[Opening RECORDS SUPPLIED section]
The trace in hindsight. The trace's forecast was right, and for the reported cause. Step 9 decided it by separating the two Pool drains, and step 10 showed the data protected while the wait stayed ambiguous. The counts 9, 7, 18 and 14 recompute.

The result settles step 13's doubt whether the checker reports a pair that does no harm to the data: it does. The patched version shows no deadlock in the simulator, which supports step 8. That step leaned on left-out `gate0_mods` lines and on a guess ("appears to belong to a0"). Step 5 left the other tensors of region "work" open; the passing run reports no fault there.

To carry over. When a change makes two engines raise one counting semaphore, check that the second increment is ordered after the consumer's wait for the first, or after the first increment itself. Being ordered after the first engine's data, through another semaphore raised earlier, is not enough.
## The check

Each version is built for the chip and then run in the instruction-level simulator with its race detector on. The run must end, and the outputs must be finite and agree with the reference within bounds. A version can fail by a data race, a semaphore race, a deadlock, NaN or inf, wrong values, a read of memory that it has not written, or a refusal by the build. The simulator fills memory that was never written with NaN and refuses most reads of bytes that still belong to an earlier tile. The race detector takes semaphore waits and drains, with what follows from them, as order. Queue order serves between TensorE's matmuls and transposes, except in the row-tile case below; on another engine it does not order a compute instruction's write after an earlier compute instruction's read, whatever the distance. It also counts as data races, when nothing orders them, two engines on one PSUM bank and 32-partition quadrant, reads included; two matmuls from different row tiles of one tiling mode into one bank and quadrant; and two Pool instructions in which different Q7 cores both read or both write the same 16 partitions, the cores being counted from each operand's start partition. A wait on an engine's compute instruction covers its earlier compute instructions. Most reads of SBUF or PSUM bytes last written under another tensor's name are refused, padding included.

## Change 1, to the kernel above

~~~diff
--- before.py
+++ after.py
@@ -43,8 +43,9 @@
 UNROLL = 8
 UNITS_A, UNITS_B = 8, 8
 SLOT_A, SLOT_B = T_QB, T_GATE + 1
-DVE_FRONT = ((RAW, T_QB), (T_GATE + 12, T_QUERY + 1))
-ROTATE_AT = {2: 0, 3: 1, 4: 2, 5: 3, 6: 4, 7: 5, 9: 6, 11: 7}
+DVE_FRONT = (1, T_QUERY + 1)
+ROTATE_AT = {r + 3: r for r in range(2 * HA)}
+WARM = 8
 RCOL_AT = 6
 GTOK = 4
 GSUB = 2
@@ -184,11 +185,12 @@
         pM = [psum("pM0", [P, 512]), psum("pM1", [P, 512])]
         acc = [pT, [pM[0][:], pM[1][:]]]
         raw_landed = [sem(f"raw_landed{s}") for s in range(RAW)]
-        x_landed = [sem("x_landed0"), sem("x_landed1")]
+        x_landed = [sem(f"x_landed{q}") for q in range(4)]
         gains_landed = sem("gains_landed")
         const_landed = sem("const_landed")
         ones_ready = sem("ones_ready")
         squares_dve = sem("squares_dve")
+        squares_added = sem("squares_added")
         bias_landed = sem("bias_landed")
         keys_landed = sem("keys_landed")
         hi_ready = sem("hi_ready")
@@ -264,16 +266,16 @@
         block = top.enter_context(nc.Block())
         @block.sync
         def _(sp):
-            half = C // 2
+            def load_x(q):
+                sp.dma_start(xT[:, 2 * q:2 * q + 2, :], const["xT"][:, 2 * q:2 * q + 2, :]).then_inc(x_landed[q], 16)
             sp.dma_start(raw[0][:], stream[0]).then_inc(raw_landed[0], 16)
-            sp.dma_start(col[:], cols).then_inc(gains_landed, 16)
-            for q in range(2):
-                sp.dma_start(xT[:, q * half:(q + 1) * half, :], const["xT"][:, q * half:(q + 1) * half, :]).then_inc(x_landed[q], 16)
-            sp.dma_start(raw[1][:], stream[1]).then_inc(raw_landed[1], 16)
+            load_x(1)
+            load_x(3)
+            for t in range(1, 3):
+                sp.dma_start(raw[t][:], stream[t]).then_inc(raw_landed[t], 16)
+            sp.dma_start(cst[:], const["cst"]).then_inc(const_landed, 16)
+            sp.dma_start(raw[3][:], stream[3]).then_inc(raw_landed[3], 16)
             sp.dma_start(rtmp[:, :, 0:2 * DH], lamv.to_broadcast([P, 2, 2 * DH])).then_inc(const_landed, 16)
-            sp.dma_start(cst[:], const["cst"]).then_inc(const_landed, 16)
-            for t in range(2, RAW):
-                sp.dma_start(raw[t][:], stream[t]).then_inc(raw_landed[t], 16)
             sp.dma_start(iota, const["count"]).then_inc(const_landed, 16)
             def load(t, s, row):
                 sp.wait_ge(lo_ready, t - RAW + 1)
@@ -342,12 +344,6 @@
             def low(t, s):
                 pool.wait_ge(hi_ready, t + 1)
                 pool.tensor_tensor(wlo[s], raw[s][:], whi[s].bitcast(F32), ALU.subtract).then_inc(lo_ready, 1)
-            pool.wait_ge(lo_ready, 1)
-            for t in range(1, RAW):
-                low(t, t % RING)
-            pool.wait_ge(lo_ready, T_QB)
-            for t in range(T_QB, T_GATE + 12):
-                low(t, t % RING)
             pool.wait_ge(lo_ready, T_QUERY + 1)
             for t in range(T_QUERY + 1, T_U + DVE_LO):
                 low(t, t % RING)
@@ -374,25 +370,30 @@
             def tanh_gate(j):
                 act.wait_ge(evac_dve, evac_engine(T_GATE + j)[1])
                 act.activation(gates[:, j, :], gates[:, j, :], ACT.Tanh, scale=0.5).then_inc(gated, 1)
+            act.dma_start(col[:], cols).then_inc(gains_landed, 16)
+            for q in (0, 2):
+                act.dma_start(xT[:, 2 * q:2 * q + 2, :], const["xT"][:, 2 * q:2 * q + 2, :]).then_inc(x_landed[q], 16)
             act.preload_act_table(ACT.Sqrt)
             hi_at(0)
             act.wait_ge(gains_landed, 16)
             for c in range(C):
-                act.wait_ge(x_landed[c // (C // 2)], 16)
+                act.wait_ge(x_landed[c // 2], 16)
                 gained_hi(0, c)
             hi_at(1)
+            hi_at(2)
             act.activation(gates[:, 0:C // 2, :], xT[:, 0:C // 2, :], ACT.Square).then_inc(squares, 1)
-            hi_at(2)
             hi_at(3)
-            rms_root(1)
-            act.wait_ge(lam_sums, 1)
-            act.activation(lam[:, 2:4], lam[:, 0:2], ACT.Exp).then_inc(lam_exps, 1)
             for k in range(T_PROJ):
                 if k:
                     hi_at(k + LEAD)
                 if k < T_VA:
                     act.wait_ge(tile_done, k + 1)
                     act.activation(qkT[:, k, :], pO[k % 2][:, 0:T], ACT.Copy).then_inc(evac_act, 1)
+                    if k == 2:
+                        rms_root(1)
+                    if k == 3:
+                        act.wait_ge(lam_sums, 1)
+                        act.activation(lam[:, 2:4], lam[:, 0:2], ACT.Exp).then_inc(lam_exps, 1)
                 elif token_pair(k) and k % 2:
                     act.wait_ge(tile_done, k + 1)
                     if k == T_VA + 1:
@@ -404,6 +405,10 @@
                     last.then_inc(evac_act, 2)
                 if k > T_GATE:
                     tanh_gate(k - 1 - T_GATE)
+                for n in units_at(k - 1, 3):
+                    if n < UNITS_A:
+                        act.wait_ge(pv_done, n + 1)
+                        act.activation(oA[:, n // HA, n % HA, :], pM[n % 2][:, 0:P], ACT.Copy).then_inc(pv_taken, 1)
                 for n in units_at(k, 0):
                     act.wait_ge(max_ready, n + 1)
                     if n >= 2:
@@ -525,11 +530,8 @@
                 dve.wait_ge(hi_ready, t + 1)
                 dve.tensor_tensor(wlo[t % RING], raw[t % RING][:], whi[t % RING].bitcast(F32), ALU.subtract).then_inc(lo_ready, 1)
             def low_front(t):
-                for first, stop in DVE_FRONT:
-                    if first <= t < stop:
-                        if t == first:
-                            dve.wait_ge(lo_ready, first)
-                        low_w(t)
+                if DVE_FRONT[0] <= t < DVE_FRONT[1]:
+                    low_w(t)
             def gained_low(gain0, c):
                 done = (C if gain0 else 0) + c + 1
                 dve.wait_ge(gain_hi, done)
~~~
[Closing RECORDS SUPPLIED section]
▸ EXERCISE AIM: What is needed is an exact copy of the lines above, from the one containing "sp.dma_start(raw[1][:], stream[1]).then_inc(raw_landed[1], 16)" through the one containing "act.dma_start(col[:], cols).then_inc(gains_landed, 16)", with nothing added.

▸ OUTPUT:
-            sp.dma_start(raw[1][:], stream[1]).then_inc(raw_landed[1], 16)
+            load_x(1)
+            load_x(3)
+            for t in range(1, 3):
+                sp.dma_start(raw[t][:], stream[t]).then_inc(raw_landed[t], 16)
+            sp.dma_start(cst[:], const["cst"]).then_inc(const_landed, 16)
+            sp.dma_start(raw[3][:], stream[3]).then_inc(raw_landed[3], 16)
             sp.dma_start(rtmp[:, :, 0:2 * DH], lamv.to_broadcast([P, 2, 2 * DH])).then_inc(const_landed, 16)
-            sp.dma_start(cst[:], const["cst"]).then_inc(const_landed, 16)
-            for t in range(2, RAW):
-                sp.dma_start(raw[t][:], stream[t]).then_inc(raw_landed[t], 16)
             sp.dma_start(iota, const["count"]).then_inc(const_landed, 16)
             def load(t, s, row):
                 sp.wait_ge(lo_ready, t - RAW + 1)
@@ -342,12 +344,6 @@
             def low(t, s):
                 pool.wait_ge(hi_ready, t + 1)
                 pool.tensor_tensor(wlo[s], raw[s][:], whi[s].bitcast(F32), ALU.subtract).then_inc(lo_ready, 1)
-            pool.wait_ge(lo_ready, 1)
-            for t in range(1, RAW):
-                low(t, t % RING)
-            pool.wait_ge(lo_ready, T_QB)
-            for t in range(T_QB, T_GATE + 12):
-                low(t, t % RING)
             pool.wait_ge(lo_ready, T_QUERY + 1)
             for t in range(T_QUERY + 1, T_U + DVE_LO):
                 low(t, t % RING)
@@ -374,25 +370,30 @@
             def tanh_gate(j):
                 act.wait_ge(evac_dve, evac_engine(T_GATE + j)[1])
                 act.activation(gates[:, j, :], gates[:, j, :], ACT.Tanh, scale=0.5).then_inc(gated, 1)
+            act.dma_start(col[:], cols).then_inc(gains_landed, 16)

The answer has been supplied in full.